Stored entries:

- - -

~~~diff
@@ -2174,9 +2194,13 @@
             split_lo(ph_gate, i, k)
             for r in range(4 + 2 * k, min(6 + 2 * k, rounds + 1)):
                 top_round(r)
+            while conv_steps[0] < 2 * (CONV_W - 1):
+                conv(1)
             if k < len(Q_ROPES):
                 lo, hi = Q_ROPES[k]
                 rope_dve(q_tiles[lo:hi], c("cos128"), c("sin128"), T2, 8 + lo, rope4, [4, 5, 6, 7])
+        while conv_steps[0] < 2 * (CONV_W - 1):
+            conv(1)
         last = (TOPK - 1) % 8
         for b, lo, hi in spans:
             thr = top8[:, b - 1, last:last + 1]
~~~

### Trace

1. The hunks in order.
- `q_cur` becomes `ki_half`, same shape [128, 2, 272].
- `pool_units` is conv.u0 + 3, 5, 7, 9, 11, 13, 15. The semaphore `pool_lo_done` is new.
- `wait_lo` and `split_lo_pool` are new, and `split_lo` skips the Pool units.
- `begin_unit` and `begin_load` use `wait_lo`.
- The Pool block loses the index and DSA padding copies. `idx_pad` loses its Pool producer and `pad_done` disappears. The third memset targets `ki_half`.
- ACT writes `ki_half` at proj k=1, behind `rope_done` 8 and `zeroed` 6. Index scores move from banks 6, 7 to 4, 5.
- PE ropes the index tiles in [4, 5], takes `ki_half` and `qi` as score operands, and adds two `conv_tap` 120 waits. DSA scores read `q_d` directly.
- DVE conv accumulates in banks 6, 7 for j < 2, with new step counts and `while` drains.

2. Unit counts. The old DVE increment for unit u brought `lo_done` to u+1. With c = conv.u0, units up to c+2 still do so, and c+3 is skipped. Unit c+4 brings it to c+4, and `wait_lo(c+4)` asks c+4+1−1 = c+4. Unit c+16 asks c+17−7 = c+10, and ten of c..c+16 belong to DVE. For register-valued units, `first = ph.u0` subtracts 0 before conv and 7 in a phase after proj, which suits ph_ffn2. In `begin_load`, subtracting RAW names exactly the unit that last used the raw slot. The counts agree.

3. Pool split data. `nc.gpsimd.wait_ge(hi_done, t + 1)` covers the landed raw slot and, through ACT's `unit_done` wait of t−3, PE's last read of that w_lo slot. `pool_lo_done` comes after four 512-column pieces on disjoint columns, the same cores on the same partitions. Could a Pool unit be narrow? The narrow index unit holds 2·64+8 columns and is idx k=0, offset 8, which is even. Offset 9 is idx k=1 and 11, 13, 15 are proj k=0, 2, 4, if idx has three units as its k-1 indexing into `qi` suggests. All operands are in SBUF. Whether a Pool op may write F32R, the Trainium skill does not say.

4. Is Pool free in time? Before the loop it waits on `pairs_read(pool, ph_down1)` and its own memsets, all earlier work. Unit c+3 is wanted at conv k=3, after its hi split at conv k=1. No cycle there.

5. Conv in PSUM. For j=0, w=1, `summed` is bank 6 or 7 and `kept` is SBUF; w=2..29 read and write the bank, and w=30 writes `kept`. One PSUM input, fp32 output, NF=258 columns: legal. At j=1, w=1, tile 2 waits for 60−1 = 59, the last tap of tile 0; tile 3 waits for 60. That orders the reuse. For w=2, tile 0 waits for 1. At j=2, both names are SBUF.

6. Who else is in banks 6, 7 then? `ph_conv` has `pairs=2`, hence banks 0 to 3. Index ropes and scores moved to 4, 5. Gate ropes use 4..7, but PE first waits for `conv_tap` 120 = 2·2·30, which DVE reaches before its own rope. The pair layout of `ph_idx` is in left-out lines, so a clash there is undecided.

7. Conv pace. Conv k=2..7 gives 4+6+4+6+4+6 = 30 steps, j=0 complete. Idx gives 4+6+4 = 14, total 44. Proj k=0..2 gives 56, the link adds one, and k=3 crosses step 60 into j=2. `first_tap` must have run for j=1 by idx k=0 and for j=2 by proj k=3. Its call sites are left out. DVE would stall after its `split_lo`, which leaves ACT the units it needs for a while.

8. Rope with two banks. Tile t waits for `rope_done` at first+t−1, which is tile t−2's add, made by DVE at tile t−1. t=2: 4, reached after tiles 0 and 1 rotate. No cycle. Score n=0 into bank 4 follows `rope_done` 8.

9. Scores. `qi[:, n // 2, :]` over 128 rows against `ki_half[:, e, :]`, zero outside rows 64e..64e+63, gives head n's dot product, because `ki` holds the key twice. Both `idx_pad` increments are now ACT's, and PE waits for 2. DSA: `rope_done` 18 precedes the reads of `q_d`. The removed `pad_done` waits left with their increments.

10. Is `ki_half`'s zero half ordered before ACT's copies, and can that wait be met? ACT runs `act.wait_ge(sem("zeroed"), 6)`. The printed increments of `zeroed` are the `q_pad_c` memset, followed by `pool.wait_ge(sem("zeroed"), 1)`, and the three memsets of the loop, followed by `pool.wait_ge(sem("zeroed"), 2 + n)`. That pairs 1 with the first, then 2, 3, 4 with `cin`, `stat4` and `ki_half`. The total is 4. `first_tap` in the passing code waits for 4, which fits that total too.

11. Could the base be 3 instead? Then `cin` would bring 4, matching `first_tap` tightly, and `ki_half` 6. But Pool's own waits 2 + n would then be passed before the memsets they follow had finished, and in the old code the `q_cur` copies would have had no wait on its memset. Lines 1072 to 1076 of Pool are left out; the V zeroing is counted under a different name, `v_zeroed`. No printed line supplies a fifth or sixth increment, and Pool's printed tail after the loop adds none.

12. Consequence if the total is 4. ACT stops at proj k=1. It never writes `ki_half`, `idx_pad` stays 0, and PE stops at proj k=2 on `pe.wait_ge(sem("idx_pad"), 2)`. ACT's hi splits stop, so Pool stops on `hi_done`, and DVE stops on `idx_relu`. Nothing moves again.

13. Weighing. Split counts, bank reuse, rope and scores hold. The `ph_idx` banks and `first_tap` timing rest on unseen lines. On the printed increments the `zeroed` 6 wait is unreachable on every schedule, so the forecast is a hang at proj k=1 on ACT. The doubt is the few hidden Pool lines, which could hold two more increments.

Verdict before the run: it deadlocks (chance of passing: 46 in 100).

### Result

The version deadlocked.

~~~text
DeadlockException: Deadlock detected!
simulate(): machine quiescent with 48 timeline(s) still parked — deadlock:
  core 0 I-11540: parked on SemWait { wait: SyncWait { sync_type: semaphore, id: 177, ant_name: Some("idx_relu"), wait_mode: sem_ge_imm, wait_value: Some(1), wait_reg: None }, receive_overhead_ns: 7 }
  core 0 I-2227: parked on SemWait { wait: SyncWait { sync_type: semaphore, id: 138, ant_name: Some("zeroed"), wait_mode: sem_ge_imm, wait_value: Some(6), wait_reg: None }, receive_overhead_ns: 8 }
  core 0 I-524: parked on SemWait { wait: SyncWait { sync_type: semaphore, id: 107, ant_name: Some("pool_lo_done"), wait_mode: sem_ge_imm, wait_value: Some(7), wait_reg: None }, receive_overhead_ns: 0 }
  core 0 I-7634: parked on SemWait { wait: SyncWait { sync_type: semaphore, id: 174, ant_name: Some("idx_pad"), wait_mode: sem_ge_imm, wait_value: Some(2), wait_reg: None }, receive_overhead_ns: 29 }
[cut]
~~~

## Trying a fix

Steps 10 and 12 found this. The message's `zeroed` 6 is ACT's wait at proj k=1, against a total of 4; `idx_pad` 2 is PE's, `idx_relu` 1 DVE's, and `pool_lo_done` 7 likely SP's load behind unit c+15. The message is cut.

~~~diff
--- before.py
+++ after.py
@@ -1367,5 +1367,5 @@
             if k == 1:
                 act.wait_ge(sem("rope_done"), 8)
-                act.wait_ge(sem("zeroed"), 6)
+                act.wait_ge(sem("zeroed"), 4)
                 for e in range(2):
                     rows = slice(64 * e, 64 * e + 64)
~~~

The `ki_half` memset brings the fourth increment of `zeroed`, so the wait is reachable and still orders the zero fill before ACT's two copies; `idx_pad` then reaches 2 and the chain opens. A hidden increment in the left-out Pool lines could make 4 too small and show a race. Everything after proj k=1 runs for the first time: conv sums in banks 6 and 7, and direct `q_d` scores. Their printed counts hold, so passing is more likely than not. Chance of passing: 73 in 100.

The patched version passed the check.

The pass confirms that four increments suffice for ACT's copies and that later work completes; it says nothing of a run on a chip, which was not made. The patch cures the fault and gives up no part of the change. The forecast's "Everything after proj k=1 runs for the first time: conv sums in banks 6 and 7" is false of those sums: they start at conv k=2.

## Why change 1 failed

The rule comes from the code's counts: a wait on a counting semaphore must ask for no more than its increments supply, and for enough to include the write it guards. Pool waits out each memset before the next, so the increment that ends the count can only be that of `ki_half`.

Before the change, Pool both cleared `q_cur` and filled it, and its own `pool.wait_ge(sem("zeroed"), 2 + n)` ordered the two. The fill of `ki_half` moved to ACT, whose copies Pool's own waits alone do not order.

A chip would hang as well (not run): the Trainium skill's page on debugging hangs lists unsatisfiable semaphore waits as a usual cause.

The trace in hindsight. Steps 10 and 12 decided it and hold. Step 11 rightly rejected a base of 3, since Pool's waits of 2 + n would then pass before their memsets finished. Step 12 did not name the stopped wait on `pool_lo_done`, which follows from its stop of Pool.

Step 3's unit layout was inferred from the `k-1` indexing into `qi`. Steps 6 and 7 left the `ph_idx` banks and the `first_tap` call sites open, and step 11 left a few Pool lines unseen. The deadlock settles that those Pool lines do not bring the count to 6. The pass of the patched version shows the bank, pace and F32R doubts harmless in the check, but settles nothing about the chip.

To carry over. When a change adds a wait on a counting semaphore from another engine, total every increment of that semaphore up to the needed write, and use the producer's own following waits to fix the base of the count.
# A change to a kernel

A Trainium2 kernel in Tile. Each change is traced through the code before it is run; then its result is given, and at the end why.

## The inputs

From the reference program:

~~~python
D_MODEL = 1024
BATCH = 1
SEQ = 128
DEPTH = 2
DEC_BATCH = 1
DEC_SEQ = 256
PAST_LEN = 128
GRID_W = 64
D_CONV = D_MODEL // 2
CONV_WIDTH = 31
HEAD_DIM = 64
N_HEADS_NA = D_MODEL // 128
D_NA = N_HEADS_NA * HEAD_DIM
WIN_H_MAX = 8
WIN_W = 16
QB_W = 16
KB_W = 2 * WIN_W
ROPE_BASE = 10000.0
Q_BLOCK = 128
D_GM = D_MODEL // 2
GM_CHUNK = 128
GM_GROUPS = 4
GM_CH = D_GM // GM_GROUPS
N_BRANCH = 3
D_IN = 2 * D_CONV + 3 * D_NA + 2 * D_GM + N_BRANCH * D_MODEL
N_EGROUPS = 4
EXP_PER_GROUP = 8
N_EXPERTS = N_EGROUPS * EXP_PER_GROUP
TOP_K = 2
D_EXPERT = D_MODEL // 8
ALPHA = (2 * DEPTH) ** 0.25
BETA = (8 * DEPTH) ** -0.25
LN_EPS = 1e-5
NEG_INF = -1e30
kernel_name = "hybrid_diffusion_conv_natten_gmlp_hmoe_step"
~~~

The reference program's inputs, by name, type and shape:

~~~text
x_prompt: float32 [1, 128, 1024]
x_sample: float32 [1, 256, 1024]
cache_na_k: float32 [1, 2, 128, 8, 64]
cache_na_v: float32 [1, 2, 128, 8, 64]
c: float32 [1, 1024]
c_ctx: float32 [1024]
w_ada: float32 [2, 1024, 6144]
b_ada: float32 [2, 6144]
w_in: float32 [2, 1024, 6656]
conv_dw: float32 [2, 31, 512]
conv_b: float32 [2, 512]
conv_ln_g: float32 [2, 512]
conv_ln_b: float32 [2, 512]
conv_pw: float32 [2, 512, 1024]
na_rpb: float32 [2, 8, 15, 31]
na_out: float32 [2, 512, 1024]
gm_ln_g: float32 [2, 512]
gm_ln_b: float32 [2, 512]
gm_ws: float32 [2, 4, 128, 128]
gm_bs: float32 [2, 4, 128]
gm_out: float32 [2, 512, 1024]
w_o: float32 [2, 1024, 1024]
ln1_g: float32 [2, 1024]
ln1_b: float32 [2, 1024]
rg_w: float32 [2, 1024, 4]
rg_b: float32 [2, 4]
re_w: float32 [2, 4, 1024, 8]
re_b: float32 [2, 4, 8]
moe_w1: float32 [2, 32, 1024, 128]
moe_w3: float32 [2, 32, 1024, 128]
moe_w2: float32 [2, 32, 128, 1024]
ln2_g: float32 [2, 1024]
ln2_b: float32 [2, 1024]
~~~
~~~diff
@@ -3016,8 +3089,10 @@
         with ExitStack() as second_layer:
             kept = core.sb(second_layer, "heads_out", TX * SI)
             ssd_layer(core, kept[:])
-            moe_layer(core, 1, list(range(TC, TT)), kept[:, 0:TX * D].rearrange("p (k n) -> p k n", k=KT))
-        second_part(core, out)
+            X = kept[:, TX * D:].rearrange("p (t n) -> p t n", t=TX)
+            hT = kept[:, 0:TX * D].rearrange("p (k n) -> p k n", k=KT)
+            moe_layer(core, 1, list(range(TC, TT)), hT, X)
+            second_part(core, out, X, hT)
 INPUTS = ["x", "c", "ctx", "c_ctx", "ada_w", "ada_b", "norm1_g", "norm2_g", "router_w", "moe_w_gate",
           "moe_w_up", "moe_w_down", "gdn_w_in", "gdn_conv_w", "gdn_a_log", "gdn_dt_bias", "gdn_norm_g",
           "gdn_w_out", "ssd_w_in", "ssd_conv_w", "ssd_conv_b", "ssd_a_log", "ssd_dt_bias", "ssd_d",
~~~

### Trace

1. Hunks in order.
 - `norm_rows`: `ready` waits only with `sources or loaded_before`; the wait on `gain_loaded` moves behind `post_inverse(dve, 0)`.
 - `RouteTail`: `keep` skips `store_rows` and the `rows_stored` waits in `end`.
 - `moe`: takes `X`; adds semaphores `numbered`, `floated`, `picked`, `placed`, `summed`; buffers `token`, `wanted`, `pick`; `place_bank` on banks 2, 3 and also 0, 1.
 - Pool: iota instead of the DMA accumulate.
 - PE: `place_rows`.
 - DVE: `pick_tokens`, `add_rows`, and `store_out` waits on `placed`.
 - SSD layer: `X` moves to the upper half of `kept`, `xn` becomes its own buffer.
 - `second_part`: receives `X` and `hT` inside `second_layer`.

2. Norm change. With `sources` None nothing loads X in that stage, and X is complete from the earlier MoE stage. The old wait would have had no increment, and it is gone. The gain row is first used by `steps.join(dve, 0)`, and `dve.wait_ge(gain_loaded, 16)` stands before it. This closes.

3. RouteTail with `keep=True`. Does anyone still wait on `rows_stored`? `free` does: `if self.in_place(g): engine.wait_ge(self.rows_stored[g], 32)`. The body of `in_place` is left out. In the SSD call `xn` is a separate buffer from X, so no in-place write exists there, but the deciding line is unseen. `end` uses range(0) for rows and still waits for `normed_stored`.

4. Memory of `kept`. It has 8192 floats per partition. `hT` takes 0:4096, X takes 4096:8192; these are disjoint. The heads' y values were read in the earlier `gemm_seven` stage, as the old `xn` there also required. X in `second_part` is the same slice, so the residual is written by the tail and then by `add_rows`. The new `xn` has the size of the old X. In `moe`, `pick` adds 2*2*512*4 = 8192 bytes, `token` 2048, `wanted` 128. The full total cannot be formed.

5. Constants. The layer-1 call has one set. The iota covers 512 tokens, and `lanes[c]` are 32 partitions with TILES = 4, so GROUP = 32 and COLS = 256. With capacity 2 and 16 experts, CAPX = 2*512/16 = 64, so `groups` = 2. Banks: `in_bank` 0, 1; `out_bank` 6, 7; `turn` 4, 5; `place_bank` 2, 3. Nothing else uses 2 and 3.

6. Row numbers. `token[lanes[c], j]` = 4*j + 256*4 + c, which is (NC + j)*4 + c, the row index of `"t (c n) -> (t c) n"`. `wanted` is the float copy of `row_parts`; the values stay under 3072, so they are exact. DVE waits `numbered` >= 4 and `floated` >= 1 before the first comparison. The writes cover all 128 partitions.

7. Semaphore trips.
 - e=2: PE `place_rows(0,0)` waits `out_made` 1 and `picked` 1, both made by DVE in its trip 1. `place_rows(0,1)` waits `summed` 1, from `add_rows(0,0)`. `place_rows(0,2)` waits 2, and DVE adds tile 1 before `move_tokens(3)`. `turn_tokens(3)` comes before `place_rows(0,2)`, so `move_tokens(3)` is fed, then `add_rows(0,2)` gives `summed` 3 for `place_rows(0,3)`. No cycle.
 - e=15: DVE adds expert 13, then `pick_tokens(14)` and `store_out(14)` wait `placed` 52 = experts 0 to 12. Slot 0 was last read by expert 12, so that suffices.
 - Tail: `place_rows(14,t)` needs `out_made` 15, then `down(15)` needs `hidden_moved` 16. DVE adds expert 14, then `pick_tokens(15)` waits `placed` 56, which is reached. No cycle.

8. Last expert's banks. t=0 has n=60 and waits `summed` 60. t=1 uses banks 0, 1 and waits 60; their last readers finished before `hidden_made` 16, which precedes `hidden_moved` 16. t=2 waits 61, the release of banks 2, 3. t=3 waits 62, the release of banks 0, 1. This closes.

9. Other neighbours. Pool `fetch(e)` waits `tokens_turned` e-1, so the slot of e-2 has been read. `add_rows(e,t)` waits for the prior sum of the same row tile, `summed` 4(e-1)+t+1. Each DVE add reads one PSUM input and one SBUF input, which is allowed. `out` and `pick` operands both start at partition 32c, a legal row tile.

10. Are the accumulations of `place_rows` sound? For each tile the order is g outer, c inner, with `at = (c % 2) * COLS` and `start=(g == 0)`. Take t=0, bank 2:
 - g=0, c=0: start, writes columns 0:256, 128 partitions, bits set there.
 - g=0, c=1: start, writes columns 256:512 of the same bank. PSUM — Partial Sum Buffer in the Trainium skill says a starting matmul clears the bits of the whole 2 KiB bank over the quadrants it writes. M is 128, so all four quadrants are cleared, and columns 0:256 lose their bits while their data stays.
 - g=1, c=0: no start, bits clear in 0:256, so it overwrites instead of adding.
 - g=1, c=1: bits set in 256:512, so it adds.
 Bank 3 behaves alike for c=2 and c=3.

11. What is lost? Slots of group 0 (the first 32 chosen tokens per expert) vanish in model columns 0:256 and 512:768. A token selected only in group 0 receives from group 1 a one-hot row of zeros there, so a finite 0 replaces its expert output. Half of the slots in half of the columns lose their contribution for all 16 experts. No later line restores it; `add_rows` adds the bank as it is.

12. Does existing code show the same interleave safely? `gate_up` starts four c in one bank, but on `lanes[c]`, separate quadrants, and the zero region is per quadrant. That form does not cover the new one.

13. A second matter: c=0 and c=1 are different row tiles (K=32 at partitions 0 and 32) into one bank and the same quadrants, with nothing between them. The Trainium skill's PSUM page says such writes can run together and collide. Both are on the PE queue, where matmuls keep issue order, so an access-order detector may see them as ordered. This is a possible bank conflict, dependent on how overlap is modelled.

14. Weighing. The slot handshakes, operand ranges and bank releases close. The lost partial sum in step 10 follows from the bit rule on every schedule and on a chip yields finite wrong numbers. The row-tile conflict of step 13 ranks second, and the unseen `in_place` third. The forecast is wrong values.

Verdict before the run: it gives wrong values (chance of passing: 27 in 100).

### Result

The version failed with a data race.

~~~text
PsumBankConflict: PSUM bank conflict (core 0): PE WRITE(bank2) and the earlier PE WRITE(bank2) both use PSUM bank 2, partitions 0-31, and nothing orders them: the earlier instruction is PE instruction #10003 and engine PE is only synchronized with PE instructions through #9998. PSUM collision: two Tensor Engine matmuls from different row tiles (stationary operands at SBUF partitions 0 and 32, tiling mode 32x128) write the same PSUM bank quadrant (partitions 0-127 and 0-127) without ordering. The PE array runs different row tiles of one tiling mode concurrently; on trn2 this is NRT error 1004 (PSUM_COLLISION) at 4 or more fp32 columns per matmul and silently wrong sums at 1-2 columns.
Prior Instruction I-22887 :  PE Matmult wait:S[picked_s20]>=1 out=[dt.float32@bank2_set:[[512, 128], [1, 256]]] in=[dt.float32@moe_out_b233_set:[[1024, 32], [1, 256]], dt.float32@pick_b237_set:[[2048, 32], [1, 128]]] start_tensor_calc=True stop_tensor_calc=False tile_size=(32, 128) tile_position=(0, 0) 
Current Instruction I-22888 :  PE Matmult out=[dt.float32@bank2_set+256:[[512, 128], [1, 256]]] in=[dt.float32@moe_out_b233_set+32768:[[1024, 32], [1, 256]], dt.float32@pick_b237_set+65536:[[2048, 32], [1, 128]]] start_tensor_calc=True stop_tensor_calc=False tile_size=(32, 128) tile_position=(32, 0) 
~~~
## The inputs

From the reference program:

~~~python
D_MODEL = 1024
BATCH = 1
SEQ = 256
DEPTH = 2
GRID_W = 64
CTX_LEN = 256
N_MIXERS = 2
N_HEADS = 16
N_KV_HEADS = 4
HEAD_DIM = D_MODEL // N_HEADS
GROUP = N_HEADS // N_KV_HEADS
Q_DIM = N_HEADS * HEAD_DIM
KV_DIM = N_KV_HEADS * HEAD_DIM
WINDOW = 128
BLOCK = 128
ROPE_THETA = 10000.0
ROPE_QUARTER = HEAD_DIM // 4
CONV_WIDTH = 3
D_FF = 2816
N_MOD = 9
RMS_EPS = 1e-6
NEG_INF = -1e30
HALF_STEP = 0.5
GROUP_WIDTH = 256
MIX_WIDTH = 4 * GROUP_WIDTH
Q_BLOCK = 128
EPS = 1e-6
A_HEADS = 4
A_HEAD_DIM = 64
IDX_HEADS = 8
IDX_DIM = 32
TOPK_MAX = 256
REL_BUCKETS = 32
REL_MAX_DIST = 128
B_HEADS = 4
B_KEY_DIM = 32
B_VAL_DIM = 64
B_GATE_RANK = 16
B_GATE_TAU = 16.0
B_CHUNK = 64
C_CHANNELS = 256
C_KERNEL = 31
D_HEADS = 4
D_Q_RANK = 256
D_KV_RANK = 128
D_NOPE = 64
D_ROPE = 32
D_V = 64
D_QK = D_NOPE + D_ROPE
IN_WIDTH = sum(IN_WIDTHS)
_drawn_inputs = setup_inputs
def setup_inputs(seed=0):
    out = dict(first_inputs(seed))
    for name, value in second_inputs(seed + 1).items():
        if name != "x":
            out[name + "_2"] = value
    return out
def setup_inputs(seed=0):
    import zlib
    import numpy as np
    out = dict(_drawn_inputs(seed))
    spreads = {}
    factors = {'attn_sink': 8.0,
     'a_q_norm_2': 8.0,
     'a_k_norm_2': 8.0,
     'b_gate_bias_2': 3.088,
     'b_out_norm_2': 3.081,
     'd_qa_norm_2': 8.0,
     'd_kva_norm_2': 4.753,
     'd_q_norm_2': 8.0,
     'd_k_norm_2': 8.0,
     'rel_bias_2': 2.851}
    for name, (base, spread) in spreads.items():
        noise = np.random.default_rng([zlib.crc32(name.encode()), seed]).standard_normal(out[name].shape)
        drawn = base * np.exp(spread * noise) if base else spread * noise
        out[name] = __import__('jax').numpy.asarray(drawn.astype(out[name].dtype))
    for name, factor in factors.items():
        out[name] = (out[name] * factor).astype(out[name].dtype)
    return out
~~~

- - -

Activity
For this exercise, please output exactly the lines above starting at the line with "3. Pool split" and ending at the line with "5. Conv in PSUM.", ends included.

Output of the task
3. Pool split data. `nc.gpsimd.wait_ge(hi_done, t + 1)` covers the landed raw slot and, through ACT's `unit_done` wait of t−3, PE's last read of that w_lo slot. `pool_lo_done` comes after four 512-column pieces on disjoint columns, the same cores on the same partitions. Could a Pool unit be narrow? The narrow index unit holds 2·64+8 columns and is idx k=0, offset 8, which is even. Offset 9 is idx k=1 and 11, 13, 15 are proj k=0, 2, 4, if idx has three units as its k-1 indexing into `qi` suggests. All operands are in SBUF. Whether a Pool op may write F32R, the Trainium skill does not say.

4. Is Pool free in time? Before the loop it waits on `pairs_read(pool, ph_down1)` and its own memsets, all earlier work. Unit c+3 is wanted at conv k=3, after its hi split at conv k=1. No cycle there.

5. Conv in PSUM. For j=0, w=1, `summed` is bank 6 or 7 and `kept` is SBUF; w=2..29 read and write the bank, and w=30 writes `kept`. One PSUM input, fp32 output, NF=258 columns: legal. At j=1, w=1, tile 2 waits for 60−1 = 59, the last tap of tile 0; tile 3 waits for 60. That orders the reuse. For w=2, tile 0 waits for 1. At j=2, both names are SBUF.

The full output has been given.